■ Problem statement ■
Exactly reproduce the data from its first line through the line with "- The output", leaving out every line after it.

■ Data supplied ■
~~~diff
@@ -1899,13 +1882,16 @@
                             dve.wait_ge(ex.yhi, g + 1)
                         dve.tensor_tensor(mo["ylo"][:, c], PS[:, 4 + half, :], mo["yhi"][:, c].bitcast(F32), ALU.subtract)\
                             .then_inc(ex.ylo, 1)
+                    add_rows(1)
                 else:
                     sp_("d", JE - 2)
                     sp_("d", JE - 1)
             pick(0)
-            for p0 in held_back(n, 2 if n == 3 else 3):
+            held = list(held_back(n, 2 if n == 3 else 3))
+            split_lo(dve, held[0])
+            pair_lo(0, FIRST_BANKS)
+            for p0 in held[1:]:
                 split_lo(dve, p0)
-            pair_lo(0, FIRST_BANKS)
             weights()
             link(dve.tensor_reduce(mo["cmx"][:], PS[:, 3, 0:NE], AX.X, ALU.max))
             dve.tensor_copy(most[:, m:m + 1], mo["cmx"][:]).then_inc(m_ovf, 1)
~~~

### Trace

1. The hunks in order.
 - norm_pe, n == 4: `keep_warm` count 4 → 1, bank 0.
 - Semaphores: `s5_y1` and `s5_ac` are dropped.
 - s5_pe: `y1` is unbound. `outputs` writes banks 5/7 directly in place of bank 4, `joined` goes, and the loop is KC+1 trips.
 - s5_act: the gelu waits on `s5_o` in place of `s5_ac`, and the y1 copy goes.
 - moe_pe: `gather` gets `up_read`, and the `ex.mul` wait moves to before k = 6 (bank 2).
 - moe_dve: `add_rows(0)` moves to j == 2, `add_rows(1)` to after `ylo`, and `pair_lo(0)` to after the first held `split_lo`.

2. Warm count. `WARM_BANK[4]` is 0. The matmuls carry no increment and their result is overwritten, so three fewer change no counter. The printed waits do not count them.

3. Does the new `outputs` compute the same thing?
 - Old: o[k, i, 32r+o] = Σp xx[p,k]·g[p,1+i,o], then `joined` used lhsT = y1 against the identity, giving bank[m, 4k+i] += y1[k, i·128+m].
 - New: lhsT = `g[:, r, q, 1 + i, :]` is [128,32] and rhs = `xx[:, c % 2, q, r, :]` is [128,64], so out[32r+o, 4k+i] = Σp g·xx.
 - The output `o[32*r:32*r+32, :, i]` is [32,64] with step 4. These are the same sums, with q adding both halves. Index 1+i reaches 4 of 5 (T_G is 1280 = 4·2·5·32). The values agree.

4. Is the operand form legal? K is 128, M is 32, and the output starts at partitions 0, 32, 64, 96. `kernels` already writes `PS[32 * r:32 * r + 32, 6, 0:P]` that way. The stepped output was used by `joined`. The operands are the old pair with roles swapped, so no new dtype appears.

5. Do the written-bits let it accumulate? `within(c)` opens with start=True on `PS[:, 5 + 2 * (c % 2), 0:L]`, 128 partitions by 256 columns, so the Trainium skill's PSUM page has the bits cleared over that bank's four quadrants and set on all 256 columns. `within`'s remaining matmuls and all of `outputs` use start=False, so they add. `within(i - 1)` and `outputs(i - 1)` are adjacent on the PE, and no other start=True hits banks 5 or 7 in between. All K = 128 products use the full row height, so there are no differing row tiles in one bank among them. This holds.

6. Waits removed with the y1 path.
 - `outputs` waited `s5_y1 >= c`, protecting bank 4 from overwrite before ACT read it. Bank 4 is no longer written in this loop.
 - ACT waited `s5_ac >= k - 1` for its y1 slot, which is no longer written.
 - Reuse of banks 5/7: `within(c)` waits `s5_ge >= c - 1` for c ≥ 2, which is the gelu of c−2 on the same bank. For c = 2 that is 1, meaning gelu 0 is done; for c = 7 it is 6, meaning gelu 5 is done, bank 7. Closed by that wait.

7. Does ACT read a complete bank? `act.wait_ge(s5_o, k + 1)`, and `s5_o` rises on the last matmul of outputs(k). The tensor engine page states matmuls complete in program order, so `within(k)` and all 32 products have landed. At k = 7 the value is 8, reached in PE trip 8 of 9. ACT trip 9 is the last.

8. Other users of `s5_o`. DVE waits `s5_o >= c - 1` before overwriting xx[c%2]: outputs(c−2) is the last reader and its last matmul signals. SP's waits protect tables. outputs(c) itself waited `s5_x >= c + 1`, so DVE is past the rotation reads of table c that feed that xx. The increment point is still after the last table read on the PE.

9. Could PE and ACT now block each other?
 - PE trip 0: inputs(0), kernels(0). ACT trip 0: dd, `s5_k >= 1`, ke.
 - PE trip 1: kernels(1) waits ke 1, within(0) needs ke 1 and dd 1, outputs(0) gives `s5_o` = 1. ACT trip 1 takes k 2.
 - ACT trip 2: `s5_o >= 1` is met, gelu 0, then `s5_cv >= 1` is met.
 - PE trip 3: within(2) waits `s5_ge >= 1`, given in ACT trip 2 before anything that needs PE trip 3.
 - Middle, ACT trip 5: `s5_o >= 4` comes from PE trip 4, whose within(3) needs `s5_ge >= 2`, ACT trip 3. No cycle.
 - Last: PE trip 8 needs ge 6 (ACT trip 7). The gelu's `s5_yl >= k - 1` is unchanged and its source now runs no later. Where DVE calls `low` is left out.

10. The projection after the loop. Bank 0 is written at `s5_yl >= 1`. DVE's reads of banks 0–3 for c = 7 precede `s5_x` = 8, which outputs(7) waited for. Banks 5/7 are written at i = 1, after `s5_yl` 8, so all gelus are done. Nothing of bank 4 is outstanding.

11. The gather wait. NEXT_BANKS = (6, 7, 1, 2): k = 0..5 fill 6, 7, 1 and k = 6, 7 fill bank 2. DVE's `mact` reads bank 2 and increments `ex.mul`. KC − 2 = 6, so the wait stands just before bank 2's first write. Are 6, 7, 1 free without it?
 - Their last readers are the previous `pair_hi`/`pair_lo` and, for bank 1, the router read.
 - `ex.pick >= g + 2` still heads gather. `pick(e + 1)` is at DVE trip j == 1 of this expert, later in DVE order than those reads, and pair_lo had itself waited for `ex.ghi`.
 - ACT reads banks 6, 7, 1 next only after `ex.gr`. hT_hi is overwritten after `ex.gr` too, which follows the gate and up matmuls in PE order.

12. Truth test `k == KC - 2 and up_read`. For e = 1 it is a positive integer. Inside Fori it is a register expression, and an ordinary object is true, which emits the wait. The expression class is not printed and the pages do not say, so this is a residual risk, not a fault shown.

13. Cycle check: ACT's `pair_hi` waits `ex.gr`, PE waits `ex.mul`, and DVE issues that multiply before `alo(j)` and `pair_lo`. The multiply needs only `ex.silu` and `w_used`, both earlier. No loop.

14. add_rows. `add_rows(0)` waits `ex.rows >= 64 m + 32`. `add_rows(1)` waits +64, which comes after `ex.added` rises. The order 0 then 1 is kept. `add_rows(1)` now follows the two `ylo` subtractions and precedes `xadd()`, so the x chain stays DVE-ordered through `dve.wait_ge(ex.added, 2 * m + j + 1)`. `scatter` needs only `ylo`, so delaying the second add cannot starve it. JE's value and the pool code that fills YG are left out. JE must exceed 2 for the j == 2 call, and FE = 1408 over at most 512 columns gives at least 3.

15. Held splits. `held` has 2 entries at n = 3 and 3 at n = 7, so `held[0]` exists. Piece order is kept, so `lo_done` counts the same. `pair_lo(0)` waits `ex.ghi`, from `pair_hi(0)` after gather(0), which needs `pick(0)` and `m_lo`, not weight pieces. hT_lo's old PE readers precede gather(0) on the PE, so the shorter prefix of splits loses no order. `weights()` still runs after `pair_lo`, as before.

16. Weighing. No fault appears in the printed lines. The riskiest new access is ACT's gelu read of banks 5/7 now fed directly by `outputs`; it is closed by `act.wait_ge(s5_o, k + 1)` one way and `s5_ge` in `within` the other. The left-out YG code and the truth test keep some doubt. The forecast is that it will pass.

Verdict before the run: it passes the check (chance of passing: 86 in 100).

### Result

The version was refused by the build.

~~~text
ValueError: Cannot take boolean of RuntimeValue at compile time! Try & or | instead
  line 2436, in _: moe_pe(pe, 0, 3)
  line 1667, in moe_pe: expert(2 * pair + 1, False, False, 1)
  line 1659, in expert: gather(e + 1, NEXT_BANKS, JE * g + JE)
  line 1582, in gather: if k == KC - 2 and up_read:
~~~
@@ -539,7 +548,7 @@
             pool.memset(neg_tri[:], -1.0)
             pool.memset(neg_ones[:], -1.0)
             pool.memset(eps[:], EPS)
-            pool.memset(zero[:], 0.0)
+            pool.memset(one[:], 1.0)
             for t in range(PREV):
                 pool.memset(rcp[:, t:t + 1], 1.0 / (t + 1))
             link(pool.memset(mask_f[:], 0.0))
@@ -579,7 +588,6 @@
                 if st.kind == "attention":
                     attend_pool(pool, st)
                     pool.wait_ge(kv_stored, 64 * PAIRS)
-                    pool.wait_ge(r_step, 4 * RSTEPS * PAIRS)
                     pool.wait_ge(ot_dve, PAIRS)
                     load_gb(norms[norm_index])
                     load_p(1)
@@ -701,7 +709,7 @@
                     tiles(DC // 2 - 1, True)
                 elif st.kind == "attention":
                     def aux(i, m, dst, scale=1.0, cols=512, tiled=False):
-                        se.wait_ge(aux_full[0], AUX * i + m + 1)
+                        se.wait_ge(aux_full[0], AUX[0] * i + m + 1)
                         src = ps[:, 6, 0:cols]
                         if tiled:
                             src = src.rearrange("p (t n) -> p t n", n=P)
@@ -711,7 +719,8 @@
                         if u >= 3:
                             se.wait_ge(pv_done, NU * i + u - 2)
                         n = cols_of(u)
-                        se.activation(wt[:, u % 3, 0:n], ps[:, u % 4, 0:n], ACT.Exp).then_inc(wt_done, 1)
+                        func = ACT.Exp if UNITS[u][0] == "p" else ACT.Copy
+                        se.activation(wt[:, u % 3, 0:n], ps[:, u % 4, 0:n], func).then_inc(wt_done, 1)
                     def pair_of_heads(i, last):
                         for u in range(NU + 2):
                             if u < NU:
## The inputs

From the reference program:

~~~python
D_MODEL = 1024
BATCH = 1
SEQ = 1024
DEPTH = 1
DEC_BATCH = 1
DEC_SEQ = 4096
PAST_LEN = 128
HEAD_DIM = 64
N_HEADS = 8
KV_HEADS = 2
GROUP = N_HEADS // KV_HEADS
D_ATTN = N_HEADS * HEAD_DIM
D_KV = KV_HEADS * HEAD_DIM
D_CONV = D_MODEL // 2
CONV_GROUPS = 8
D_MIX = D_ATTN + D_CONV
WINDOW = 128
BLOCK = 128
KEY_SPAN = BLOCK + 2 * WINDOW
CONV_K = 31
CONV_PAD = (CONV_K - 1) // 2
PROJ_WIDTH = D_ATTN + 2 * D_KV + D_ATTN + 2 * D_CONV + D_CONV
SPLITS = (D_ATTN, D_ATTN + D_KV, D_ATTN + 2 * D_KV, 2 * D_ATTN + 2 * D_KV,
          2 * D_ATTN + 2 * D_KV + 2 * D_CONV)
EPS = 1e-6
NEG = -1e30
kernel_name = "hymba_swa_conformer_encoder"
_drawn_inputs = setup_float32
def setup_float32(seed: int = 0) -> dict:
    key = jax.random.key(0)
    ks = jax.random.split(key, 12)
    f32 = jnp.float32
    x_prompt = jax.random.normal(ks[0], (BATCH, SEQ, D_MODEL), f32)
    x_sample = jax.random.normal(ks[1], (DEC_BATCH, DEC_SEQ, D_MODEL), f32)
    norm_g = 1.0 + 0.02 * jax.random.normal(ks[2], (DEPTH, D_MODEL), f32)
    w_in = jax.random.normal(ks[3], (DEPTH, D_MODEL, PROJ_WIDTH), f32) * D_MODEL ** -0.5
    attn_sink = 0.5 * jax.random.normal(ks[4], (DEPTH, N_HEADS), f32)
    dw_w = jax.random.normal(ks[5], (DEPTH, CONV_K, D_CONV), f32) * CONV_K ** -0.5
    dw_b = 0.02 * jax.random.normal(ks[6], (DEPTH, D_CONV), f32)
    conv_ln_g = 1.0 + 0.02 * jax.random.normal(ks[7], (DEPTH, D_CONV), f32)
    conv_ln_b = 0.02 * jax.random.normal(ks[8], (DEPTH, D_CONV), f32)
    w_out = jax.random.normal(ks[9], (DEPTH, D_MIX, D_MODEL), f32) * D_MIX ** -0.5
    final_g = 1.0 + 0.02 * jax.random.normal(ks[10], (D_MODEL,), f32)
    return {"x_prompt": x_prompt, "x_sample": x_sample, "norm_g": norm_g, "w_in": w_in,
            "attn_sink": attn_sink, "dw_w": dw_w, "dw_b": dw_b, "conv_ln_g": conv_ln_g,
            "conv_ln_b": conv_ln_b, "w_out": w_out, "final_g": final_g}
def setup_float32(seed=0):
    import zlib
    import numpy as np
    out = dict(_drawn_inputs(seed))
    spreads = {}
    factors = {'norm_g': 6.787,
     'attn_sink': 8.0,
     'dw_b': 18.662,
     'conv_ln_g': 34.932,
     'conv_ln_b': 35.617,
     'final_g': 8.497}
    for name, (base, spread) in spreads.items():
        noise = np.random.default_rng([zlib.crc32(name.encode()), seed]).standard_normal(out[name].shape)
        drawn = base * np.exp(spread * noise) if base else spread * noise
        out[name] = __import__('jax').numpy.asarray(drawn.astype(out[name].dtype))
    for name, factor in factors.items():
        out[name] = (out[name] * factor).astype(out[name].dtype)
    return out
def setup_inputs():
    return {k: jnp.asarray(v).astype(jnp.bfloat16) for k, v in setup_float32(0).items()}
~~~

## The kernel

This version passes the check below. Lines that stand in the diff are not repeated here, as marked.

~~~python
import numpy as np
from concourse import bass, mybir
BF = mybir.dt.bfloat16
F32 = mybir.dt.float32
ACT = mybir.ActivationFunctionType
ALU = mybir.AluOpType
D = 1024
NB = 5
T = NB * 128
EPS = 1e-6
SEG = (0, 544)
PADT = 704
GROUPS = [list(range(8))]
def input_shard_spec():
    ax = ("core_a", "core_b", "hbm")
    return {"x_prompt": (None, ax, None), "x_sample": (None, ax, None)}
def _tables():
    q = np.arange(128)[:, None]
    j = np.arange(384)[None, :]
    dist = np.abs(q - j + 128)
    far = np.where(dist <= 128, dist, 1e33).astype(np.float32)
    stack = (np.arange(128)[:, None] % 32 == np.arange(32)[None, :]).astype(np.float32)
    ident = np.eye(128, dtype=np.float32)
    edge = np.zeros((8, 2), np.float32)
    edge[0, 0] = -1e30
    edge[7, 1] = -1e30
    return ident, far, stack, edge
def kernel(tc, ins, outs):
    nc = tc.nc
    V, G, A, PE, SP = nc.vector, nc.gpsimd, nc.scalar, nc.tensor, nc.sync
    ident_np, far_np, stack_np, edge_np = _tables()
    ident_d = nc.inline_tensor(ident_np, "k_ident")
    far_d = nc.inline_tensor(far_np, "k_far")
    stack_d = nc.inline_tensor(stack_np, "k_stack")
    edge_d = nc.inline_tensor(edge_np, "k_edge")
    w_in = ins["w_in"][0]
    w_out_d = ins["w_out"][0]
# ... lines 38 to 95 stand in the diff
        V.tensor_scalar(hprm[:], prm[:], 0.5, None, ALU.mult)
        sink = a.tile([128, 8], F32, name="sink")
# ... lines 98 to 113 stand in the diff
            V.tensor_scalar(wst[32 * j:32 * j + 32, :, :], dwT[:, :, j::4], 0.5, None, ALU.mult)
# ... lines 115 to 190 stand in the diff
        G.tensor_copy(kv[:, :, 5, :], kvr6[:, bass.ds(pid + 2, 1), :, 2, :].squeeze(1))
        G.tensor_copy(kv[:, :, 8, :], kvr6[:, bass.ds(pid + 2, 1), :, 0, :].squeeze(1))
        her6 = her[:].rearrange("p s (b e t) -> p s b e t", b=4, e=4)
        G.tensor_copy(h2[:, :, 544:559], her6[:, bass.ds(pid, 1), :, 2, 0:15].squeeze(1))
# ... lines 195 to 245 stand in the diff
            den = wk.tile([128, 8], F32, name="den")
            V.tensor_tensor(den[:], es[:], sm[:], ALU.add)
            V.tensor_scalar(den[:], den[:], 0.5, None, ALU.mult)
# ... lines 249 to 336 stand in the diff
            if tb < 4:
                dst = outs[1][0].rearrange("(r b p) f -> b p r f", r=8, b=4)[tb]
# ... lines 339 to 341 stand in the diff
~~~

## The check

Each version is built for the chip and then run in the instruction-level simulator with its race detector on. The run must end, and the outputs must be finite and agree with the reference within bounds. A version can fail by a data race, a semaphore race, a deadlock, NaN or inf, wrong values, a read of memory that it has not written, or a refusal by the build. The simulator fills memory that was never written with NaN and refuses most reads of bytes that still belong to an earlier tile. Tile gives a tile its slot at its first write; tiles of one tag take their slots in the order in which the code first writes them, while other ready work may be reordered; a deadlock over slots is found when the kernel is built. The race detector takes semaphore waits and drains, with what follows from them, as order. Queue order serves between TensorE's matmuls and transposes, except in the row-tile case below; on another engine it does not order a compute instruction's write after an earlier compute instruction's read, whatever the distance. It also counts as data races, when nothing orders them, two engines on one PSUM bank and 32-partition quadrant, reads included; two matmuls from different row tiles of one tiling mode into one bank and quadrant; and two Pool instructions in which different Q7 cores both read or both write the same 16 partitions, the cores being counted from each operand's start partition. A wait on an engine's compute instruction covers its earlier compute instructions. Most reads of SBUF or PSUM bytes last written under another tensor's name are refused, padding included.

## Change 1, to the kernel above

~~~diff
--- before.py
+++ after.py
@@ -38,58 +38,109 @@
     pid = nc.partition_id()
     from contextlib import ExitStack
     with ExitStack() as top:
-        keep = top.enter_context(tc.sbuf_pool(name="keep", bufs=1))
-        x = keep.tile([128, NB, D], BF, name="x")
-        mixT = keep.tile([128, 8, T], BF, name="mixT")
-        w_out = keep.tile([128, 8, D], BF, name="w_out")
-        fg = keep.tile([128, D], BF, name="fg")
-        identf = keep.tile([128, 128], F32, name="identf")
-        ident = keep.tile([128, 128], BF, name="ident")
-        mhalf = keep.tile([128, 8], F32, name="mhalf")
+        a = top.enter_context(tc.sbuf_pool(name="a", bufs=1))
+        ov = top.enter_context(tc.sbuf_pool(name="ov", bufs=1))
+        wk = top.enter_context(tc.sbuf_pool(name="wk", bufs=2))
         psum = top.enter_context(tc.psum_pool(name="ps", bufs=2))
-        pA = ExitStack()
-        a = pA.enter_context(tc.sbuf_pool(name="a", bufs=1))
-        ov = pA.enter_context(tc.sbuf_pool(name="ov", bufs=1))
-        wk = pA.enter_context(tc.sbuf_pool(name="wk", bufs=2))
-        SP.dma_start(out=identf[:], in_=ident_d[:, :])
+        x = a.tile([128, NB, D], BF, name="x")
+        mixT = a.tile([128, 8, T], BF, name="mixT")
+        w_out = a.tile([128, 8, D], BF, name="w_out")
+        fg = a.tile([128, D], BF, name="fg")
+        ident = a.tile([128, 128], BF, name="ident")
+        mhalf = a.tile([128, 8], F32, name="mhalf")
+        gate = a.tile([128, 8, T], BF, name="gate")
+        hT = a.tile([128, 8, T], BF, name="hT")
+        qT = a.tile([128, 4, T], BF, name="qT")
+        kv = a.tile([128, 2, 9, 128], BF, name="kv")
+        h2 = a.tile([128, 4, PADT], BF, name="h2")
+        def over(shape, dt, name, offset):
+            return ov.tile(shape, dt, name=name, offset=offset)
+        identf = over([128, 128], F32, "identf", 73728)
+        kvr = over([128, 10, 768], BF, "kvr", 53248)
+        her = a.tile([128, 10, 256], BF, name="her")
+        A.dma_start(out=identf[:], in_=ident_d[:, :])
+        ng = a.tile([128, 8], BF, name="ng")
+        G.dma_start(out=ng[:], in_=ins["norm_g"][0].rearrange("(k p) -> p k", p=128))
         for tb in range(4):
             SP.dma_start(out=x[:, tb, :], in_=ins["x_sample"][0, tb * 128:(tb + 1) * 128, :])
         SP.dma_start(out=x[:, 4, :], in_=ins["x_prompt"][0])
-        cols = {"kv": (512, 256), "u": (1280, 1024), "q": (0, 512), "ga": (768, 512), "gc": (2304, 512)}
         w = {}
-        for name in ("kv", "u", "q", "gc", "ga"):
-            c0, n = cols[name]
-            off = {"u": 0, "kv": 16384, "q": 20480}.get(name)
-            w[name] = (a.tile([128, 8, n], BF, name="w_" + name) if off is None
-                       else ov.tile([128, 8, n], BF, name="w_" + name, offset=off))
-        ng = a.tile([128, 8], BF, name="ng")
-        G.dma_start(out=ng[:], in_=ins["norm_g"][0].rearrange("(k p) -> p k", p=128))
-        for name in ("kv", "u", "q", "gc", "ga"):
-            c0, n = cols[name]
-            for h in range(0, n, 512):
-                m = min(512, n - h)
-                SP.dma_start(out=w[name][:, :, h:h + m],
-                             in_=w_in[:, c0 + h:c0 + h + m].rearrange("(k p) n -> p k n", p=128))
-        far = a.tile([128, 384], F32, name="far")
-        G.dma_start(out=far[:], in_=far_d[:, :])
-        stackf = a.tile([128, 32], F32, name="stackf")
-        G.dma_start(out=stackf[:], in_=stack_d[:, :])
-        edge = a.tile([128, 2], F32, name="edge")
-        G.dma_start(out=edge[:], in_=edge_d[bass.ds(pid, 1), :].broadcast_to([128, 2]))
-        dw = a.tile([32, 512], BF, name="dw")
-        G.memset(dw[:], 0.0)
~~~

■ Completed task ■
~~~diff
@@ -1899,13 +1882,16 @@
                             dve.wait_ge(ex.yhi, g + 1)
                         dve.tensor_tensor(mo["ylo"][:, c], PS[:, 4 + half, :], mo["yhi"][:, c].bitcast(F32), ALU.subtract)\
                             .then_inc(ex.ylo, 1)
+                    add_rows(1)
                 else:
                     sp_("d", JE - 2)
                     sp_("d", JE - 1)
             pick(0)
-            for p0 in held_back(n, 2 if n == 3 else 3):
+            held = list(held_back(n, 2 if n == 3 else 3))
+            split_lo(dve, held[0])
+            pair_lo(0, FIRST_BANKS)
+            for p0 in held[1:]:
                 split_lo(dve, p0)
-            pair_lo(0, FIRST_BANKS)
             weights()
             link(dve.tensor_reduce(mo["cmx"][:], PS[:, 3, 0:NE], AX.X, ALU.max))
             dve.tensor_copy(most[:, m:m + 1], mo["cmx"][:]).then_inc(m_ovf, 1)
~~~

### Trace

1. The hunks in order.
 - norm_pe, n == 4: `keep_warm` count 4 → 1, bank 0.
 - Semaphores: `s5_y1` and `s5_ac` are dropped.
 - s5_pe: `y1` is unbound. `outputs` writes banks 5/7 directly in place of bank 4, `joined` goes, and the loop is KC+1 trips.
 - s5_act: the gelu waits on `s5_o` in place of `s5_ac`, and the y1 copy goes.
 - moe_pe: `gather` gets `up_read`, and the `ex.mul` wait moves to before k = 6 (bank 2).
 - moe_dve: `add_rows(0)` moves to j == 2, `add_rows(1)` to after `ylo`, and `pair_lo(0)` to after the first held `split_lo`.

2. Warm count. `WARM_BANK[4]` is 0. The matmuls carry no increment and their result is overwritten, so three fewer change no counter. The printed waits do not count them.

3. Does the new `outputs` compute the same thing?
 - Old: o[k, i, 32r+o] = Σp xx[p,k]·g[p,1+i,o], then `joined` used lhsT = y1 against the identity, giving bank[m, 4k+i] += y1[k, i·128+m].
 - New: lhsT = `g[:, r, q, 1 + i, :]` is [128,32] and rhs = `xx[:, c % 2, q, r, :]` is [128,64], so out[32r+o, 4k+i] = Σp g·xx.
 - The output `o[32*r:32*r+32, :, i]` is [32,64] with step 4. These are the same sums, with q adding both halves. Index 1+i reaches 4 of 5 (T_G is 1280 = 4·2·5·32). The values agree.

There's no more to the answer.